══ RECORDS PROVIDED ══
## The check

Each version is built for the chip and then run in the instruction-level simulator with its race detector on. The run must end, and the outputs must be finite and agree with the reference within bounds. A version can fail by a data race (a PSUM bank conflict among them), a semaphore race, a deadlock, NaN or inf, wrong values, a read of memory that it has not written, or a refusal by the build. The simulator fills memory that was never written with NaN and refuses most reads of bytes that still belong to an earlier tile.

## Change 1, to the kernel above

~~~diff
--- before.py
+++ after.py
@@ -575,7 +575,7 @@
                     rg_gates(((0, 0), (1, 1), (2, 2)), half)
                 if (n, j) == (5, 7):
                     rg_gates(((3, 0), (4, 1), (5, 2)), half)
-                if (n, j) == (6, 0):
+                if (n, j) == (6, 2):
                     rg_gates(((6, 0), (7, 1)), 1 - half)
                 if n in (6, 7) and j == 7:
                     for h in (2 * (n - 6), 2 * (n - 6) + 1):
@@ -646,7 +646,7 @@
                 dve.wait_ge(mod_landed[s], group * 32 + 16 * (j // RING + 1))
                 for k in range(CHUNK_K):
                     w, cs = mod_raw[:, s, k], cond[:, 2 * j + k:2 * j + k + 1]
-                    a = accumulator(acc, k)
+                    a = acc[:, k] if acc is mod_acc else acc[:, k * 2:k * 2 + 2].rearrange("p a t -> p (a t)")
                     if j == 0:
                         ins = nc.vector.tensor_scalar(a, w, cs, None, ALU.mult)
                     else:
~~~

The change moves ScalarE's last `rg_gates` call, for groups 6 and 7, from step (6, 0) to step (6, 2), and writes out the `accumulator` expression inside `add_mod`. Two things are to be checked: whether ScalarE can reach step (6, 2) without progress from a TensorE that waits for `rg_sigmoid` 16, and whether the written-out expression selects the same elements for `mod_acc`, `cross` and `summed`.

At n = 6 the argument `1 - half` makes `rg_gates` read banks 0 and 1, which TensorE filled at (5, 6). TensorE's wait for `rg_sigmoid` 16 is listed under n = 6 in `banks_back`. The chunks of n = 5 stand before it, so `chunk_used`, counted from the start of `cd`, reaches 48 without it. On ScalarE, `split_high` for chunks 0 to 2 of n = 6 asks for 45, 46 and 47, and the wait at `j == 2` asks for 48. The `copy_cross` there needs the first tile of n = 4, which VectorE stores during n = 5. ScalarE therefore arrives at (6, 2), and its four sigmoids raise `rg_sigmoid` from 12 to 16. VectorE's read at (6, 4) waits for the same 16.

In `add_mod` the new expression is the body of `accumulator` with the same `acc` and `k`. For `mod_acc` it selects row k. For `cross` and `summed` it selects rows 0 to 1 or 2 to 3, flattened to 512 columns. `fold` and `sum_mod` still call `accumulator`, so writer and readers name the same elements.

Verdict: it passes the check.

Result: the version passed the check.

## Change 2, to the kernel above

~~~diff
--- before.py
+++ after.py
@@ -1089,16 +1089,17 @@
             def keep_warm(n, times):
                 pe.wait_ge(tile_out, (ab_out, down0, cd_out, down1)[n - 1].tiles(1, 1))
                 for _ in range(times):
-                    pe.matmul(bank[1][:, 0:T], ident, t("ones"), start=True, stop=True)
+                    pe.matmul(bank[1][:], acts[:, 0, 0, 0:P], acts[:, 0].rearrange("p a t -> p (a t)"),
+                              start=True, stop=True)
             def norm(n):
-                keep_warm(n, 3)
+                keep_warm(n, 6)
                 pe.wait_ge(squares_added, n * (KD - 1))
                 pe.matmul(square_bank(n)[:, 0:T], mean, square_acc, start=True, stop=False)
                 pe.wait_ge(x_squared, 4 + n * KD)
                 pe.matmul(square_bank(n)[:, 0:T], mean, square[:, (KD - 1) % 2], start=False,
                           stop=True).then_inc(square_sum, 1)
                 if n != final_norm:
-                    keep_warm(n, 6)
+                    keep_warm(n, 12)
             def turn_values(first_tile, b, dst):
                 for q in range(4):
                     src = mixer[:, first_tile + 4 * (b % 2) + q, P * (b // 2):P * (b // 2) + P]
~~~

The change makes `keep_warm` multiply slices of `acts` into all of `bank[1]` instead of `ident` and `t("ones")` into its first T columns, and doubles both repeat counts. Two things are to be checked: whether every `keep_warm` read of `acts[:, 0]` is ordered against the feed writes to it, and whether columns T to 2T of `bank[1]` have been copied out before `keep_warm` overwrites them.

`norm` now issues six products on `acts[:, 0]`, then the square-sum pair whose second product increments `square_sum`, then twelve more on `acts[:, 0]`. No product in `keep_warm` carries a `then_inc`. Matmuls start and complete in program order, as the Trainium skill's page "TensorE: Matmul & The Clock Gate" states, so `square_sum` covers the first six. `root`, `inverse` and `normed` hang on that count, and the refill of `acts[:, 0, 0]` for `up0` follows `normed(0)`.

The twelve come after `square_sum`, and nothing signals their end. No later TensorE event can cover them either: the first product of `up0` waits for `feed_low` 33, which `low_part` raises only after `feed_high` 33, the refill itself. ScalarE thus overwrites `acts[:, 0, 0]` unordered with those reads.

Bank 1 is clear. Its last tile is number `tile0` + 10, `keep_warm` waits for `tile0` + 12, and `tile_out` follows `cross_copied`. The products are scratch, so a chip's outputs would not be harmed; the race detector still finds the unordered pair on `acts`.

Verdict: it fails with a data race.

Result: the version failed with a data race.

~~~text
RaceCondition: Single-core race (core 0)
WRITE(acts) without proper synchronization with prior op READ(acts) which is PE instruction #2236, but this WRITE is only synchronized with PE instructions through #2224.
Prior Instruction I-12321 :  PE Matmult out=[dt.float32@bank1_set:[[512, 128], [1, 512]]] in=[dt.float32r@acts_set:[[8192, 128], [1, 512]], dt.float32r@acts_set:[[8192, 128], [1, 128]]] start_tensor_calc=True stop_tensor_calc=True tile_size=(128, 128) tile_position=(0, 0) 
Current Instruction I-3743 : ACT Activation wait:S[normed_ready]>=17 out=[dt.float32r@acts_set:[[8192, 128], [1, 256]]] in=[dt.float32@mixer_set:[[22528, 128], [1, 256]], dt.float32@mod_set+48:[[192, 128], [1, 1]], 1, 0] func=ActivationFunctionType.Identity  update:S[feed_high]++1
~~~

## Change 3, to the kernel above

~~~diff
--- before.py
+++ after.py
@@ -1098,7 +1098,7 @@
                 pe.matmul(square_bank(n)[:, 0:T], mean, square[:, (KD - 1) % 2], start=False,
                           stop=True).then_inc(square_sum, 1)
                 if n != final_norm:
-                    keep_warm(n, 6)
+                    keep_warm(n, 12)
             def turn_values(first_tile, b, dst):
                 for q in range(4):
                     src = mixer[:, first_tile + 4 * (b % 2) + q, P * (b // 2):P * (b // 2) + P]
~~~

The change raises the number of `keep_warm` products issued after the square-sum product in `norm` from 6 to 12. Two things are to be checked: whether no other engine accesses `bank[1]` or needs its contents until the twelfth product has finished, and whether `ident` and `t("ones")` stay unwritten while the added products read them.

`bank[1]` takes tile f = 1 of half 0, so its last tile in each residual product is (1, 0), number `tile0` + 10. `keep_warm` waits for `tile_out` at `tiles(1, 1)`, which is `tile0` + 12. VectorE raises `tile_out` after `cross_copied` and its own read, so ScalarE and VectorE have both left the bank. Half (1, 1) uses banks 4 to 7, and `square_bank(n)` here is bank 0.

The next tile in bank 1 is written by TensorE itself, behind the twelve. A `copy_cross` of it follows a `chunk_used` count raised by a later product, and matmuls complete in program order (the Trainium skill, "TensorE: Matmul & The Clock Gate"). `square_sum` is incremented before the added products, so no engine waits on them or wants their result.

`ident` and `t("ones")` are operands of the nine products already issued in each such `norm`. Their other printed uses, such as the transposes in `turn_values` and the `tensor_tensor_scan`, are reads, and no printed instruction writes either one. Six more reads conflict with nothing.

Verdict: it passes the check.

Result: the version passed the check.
═══
- **WHAT YOU WILL DO**:
Show every line from the entries that includes the word "detector".

- **EXPECTED ANSWER**:
Each version is built for the chip and then run in the instruction-level simulator with its race detector on. The run must end, and the outputs must be finite and agree with the reference within bounds. A version can fail by a data race (a PSUM bank conflict among them), a semaphore race, a deadlock, NaN or inf, wrong values, a read of memory that it has not written, or a refusal by the build. The simulator fills memory that was never written with NaN and refuses most reads of bytes that still belong to an earlier tile.
Bank 1 is clear. Its last tile is number `tile0` + 10, `keep_warm` waits for `tile0` + 12, and `tile_out` follows `cross_copied`. The products are scratch, so a chip's outputs would not be harmed; the race detector still finds the unordered pair on `acts`.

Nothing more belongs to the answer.